[[ Recorded information, beginning ]]

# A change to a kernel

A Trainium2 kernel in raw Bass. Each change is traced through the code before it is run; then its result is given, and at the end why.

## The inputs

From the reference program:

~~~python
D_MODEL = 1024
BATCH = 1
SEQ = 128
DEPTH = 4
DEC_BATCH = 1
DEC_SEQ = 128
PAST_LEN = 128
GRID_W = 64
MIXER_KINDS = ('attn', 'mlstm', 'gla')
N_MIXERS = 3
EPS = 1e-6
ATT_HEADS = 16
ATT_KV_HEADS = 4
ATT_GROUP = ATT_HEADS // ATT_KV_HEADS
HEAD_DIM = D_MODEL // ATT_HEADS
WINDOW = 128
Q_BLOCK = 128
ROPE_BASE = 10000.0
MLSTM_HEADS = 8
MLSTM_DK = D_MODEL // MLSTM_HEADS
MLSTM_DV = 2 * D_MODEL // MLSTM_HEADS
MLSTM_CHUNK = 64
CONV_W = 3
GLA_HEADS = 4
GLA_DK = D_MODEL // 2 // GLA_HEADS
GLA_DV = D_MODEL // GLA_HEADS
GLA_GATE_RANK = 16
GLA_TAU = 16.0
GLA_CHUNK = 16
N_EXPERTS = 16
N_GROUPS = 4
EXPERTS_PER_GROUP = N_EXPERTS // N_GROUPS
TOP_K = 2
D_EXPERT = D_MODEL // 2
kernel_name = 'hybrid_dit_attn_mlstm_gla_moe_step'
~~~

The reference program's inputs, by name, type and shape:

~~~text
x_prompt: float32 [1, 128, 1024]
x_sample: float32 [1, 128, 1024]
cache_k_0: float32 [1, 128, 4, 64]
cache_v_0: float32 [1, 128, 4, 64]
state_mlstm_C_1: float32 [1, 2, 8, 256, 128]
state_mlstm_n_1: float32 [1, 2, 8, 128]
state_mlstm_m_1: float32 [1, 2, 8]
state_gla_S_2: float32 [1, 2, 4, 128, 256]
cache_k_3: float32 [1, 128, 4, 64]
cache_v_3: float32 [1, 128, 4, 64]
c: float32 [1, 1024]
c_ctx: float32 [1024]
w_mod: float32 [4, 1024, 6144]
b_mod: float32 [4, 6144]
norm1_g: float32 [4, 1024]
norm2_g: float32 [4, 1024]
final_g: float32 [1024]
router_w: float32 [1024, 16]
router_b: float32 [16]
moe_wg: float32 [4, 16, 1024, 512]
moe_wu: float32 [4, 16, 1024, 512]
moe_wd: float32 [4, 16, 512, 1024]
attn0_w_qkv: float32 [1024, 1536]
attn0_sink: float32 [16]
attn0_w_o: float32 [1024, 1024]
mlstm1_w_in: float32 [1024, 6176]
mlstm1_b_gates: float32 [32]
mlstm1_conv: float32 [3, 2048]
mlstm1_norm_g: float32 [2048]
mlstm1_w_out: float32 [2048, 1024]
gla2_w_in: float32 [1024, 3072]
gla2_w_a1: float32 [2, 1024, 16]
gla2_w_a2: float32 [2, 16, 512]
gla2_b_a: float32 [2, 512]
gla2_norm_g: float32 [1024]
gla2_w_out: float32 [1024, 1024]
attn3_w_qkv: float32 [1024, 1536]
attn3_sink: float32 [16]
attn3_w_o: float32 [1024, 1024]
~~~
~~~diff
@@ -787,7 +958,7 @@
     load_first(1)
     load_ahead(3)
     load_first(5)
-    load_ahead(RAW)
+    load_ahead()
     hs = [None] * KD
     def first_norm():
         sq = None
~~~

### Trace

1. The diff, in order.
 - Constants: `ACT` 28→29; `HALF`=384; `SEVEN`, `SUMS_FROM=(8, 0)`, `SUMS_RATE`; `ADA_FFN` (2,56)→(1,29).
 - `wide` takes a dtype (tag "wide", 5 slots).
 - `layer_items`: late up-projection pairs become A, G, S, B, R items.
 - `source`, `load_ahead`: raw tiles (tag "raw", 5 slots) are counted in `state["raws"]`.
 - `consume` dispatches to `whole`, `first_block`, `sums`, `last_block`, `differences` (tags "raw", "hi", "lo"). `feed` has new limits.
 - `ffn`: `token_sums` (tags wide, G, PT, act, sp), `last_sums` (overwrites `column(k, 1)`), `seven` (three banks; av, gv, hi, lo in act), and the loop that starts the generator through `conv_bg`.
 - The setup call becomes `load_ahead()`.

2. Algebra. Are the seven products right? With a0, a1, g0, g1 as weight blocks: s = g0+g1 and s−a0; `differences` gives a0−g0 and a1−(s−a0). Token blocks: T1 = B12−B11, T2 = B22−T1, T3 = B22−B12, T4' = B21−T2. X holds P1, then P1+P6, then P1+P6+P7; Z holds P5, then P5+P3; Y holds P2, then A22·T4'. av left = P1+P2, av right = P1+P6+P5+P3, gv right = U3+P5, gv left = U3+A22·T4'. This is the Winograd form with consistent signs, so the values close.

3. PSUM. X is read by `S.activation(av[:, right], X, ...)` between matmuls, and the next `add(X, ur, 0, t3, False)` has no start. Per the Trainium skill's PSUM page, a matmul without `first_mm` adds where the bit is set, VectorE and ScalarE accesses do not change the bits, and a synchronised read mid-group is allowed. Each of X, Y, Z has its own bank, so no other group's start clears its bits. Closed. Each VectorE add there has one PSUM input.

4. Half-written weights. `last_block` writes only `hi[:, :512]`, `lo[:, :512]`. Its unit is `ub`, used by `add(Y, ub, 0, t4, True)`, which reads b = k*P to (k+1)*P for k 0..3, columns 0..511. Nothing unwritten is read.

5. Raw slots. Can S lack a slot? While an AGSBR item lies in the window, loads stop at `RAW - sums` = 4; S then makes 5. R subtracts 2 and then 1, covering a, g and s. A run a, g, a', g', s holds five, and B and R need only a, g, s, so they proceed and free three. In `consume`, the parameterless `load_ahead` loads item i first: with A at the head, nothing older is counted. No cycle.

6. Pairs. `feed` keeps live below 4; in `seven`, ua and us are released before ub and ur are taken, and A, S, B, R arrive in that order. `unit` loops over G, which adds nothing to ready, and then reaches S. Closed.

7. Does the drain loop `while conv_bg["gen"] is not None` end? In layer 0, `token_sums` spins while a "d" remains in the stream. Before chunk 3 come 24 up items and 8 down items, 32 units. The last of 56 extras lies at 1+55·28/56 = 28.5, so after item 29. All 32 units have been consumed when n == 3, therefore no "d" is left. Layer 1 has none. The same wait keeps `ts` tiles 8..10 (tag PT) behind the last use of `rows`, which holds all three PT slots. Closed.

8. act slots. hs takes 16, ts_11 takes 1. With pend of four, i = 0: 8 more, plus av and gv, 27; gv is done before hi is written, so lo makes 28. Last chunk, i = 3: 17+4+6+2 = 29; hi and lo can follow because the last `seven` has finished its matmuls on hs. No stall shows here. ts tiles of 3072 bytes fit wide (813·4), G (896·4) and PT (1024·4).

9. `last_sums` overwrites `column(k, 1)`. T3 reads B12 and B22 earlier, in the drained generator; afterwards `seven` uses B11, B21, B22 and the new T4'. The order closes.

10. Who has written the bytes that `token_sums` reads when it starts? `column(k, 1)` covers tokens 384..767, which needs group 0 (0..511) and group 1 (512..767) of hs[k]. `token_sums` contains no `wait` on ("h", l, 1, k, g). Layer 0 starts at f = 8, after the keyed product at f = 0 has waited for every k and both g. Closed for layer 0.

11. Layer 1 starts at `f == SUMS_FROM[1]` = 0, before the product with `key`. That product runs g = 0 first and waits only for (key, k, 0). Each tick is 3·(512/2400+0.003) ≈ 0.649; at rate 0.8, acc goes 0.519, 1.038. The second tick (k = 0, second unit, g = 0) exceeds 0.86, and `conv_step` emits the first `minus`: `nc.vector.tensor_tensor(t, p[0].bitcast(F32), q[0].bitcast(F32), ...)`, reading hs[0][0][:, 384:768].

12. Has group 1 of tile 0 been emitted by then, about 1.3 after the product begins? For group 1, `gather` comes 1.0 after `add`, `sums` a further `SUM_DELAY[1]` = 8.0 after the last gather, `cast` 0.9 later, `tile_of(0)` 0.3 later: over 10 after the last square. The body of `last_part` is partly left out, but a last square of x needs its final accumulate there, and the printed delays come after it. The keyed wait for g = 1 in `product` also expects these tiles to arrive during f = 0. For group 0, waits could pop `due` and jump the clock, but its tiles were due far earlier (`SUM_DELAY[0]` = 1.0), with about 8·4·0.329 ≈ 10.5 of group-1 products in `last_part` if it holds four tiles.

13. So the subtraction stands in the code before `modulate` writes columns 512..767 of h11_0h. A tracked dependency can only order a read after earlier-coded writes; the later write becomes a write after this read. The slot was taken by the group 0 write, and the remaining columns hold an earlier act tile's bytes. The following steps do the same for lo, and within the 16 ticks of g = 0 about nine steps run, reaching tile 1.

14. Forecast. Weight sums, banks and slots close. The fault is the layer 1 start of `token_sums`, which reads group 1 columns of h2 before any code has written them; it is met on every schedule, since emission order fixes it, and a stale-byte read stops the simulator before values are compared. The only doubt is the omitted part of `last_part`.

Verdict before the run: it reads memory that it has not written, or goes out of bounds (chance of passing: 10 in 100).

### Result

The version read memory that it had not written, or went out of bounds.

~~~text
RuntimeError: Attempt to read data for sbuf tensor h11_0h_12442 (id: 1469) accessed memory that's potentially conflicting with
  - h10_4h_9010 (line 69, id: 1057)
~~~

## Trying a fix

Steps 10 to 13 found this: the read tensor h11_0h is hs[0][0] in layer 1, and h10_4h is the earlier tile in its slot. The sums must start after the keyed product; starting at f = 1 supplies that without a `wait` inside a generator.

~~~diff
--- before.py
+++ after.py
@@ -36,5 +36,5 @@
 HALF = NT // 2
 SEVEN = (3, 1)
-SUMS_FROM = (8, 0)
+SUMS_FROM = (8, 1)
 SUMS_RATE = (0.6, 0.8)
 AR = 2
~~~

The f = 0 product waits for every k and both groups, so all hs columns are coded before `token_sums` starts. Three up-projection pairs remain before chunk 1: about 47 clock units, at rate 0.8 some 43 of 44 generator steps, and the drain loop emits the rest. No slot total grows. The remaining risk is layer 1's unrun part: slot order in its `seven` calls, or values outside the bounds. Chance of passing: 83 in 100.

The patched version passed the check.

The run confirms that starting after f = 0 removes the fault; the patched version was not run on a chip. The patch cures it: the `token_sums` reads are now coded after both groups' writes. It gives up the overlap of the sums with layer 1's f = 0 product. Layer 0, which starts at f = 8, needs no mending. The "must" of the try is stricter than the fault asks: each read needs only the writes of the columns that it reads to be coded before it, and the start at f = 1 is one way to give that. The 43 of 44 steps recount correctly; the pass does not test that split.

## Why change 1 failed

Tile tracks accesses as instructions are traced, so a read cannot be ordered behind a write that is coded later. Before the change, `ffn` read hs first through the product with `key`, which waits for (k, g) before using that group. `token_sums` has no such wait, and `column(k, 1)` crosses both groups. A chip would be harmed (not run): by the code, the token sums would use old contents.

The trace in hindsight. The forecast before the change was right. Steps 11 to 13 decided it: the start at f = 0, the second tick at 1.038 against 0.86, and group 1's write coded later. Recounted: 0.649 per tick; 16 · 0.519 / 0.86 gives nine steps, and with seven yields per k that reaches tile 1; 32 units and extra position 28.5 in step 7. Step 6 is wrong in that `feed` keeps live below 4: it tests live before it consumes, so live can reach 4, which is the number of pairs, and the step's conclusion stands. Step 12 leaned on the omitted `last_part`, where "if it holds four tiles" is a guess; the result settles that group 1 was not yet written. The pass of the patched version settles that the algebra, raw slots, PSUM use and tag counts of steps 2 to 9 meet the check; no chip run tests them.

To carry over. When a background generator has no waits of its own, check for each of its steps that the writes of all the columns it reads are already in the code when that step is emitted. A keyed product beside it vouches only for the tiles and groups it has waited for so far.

[[ Recorded information, end ]]

What you should do
Copy out the lines above exactly, beginning at the one that contains "takes a dtype" and ending at the one that contains "4. Half-written weights.".

Solution
 - `wide` takes a dtype (tag "wide", 5 slots).
 - `layer_items`: late up-projection pairs become A, G, S, B, R items.
 - `source`, `load_ahead`: raw tiles (tag "raw", 5 slots) are counted in `state["raws"]`.
 - `consume` dispatches to `whole`, `first_block`, `sums`, `last_block`, `differences` (tags "raw", "hi", "lo"). `feed` has new limits.
 - `ffn`: `token_sums` (tags wide, G, PT, act, sp), `last_sums` (overwrites `column(k, 1)`), `seven` (three banks; av, gv, hi, lo in act), and the loop that starts the generator through `conv_bg`.
 - The setup call becomes `load_ahead()`.

2. Algebra. Are the seven products right? With a0, a1, g0, g1 as weight blocks: s = g0+g1 and s−a0; `differences` gives a0−g0 and a1−(s−a0). Token blocks: T1 = B12−B11, T2 = B22−T1, T3 = B22−B12, T4' = B21−T2. X holds P1, then P1+P6, then P1+P6+P7; Z holds P5, then P5+P3; Y holds P2, then A22·T4'. av left = P1+P2, av right = P1+P6+P5+P3, gv right = U3+P5, gv left = U3+A22·T4'. This is the Winograd form with consistent signs, so the values close.

3. PSUM. X is read by `S.activation(av[:, right], X, ...)` between matmuls, and the next `add(X, ur, 0, t3, False)` has no start. Per the Trainium skill's PSUM page, a matmul without `first_mm` adds where the bit is set, VectorE and ScalarE accesses do not change the bits, and a synchronised read mid-group is allowed. Each of X, Y, Z has its own bank, so no other group's start clears its bits. Closed. Each VectorE add there has one PSUM input.

4. Half-written weights. `last_block` writes only `hi[:, :512]`, `lo[:, :512]`. Its unit is `ub`, used by `add(Y, ub, 0, t4, True)`, which reads b = k*P to (k+1)*P for k 0..3, columns 0..511. Nothing unwritten is read.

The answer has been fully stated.